[Start of Attachment]
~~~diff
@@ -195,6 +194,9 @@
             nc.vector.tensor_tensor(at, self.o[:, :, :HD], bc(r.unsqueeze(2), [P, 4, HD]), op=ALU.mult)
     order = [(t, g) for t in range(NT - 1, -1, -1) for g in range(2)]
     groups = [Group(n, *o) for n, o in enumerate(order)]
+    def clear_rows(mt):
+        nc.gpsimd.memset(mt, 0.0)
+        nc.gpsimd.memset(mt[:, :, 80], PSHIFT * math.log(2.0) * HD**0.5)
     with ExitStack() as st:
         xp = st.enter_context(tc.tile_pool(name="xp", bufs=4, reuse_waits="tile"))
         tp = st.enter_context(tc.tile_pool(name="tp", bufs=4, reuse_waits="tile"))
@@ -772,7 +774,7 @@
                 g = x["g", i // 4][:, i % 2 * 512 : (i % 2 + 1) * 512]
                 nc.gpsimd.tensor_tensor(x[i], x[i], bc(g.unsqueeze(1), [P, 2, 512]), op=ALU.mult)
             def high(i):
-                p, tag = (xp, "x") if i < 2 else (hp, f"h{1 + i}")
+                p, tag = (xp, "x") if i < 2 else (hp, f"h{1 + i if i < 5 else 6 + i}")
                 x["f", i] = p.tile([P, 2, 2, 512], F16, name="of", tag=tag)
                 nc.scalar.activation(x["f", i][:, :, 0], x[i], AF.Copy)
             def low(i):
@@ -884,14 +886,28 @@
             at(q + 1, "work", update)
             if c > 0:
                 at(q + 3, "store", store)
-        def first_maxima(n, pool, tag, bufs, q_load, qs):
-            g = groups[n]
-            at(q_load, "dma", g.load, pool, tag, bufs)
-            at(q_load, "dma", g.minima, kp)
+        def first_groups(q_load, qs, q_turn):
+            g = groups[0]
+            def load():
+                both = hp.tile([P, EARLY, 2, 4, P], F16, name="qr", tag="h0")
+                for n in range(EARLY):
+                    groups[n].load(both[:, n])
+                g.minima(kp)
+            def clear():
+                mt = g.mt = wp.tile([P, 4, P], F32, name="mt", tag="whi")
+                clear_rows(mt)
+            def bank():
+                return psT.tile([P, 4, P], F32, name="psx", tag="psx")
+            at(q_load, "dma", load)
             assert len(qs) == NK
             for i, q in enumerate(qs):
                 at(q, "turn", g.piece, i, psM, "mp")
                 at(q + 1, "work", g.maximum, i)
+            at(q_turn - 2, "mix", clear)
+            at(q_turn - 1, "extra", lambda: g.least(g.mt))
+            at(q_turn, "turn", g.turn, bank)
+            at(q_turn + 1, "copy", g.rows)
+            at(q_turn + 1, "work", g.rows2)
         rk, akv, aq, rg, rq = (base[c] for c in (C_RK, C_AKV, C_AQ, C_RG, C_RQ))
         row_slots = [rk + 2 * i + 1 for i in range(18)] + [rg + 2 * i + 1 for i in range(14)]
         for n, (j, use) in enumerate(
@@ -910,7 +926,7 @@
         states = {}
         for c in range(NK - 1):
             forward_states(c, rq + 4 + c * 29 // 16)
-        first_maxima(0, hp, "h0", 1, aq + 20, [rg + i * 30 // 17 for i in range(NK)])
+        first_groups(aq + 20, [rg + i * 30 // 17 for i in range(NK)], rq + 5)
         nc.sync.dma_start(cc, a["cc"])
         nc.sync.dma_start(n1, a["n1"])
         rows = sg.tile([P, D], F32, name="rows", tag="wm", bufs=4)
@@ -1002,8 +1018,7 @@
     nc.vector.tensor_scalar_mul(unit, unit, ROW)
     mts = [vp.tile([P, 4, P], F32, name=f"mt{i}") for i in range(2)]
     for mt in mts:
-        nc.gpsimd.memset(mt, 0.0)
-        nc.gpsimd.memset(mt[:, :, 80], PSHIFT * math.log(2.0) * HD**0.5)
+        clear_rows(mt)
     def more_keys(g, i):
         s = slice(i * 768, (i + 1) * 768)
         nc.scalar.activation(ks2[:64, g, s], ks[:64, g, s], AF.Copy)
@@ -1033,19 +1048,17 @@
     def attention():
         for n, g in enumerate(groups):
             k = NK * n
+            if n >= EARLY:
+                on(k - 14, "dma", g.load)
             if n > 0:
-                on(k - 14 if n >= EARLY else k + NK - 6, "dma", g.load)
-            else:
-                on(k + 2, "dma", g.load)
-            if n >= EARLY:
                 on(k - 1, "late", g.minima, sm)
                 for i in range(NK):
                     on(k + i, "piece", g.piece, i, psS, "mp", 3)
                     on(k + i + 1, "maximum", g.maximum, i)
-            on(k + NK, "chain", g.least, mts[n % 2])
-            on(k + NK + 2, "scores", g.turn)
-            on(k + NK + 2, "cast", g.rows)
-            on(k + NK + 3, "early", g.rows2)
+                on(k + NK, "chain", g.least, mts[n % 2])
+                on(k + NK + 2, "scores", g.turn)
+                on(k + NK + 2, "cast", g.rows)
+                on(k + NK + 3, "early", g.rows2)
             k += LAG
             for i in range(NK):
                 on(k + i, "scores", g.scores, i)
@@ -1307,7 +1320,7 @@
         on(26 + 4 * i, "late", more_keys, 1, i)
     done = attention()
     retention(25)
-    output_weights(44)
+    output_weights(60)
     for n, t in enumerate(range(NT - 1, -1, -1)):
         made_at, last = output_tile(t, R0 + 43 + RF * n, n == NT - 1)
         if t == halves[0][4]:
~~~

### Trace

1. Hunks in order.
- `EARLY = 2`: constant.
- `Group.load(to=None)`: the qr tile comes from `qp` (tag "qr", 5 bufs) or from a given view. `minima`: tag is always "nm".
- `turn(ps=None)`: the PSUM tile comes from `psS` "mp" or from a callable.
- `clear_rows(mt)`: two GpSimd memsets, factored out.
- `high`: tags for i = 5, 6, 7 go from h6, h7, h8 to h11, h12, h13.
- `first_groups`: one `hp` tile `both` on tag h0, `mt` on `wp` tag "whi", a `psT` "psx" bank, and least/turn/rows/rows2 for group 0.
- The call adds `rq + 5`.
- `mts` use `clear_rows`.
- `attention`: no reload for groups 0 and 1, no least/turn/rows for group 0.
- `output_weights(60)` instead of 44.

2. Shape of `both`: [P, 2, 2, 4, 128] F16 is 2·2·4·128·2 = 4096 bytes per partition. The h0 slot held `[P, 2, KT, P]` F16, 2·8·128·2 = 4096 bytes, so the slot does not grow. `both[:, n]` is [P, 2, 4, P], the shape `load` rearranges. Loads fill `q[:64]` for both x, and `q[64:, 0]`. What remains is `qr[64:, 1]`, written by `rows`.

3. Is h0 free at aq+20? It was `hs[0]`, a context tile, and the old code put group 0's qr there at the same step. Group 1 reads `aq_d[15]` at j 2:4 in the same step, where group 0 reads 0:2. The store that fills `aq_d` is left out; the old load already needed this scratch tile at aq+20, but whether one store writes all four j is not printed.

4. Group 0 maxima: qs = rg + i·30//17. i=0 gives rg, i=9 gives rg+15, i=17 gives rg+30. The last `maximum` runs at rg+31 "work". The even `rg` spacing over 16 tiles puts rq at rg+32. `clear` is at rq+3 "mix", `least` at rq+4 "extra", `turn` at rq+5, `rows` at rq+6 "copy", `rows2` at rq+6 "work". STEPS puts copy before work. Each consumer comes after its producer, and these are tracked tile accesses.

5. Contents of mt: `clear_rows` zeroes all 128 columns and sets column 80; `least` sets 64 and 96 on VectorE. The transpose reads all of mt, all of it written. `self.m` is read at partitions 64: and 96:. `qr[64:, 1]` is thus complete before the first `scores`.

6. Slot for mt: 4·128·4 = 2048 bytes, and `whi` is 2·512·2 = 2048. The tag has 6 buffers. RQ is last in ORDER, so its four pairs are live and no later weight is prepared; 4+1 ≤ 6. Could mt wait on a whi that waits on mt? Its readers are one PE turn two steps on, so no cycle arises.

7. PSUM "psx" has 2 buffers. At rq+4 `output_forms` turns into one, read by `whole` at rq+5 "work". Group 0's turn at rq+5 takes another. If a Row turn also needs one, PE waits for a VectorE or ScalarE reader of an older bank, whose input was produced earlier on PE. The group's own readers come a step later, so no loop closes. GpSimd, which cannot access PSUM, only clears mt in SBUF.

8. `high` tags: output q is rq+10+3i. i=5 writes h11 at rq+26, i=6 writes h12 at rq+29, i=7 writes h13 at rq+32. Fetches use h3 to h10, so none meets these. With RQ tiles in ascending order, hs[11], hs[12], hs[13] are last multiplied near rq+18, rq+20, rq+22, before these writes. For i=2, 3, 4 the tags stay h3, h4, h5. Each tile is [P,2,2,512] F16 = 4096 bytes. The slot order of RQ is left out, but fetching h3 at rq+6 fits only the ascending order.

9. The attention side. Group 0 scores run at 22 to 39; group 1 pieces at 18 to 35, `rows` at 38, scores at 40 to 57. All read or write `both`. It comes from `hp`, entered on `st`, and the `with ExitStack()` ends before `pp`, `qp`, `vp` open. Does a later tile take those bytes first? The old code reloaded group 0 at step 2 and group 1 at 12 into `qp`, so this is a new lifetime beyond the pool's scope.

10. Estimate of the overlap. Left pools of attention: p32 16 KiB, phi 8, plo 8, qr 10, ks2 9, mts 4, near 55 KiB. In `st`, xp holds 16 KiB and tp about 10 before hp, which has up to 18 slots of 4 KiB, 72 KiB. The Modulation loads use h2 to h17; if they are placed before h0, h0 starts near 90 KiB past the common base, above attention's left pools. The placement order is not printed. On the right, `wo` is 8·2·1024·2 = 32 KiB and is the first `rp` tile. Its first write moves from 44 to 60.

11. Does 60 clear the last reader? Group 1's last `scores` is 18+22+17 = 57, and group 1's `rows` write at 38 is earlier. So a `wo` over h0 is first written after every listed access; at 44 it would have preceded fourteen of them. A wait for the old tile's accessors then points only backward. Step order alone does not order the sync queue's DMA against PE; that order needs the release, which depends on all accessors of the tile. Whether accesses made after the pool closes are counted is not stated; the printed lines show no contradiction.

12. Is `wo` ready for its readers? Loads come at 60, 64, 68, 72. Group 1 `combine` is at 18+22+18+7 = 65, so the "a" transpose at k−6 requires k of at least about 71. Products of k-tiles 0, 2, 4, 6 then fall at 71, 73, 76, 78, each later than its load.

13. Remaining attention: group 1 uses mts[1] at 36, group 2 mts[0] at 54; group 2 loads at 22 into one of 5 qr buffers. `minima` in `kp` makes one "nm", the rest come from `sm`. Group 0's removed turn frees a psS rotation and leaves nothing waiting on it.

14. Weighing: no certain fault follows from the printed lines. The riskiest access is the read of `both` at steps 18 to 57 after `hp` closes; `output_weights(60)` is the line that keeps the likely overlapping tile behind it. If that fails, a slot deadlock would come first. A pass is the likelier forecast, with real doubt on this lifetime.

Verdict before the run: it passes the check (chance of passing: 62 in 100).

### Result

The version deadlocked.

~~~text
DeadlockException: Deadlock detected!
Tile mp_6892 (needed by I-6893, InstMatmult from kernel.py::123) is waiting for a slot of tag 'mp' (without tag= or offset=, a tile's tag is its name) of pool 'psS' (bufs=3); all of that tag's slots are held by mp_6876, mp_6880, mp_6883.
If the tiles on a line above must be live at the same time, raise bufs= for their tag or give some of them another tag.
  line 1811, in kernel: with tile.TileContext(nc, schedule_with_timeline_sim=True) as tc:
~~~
[End of Attachment]
Return the span of lines in the data above that opens at the line with "memsets, factored out." and closes at the line with "4. Group 0 maxima: qs", exactly, ends included, nothing else.

#### [Answer to this problem]
- `clear_rows(mt)`: two GpSimd memsets, factored out.
- `high`: tags for i = 5, 6, 7 go from h6, h7, h8 to h11, h12, h13.
- `first_groups`: one `hp` tile `both` on tag h0, `mt` on `wp` tag "whi", a `psT` "psx" bank, and least/turn/rows/rows2 for group 0.
- The call adds `rq + 5`.
- `mts` use `clear_rows`.
- `attention`: no reload for groups 0 and 1, no least/turn/rows for group 0.
- `output_weights(60)` instead of 44.

2. Shape of `both`: [P, 2, 2, 4, 128] F16 is 2·2·4·128·2 = 4096 bytes per partition. The h0 slot held `[P, 2, KT, P]` F16, 2·8·128·2 = 4096 bytes, so the slot does not grow. `both[:, n]` is [P, 2, 4, P], the shape `load` rearranges. Loads fill `q[:64]` for both x, and `q[64:, 0]`. What remains is `qr[64:, 1]`, written by `rows`.

3. Is h0 free at aq+20? It was `hs[0]`, a context tile, and the old code put group 0's qr there at the same step. Group 1 reads `aq_d[15]` at j 2:4 in the same step, where group 0 reads 0:2. The store that fills `aq_d` is left out; the old load already needed this scratch tile at aq+20, but whether one store writes all four j is not printed.

4. Group 0 maxima: qs = rg + i·30//17. i=0 gives rg, i=9 gives rg+15, i=17 gives rg+30. The last `maximum` runs at rg+31 "work". The even `rg` spacing over 16 tiles puts rq at rg+32. `clear` is at rq+3 "mix", `least` at rq+4 "extra", `turn` at rq+5, `rows` at rq+6 "copy", `rows2` at rq+6 "work". STEPS puts copy before work. Each consumer comes after its producer, and these are tracked tile accesses.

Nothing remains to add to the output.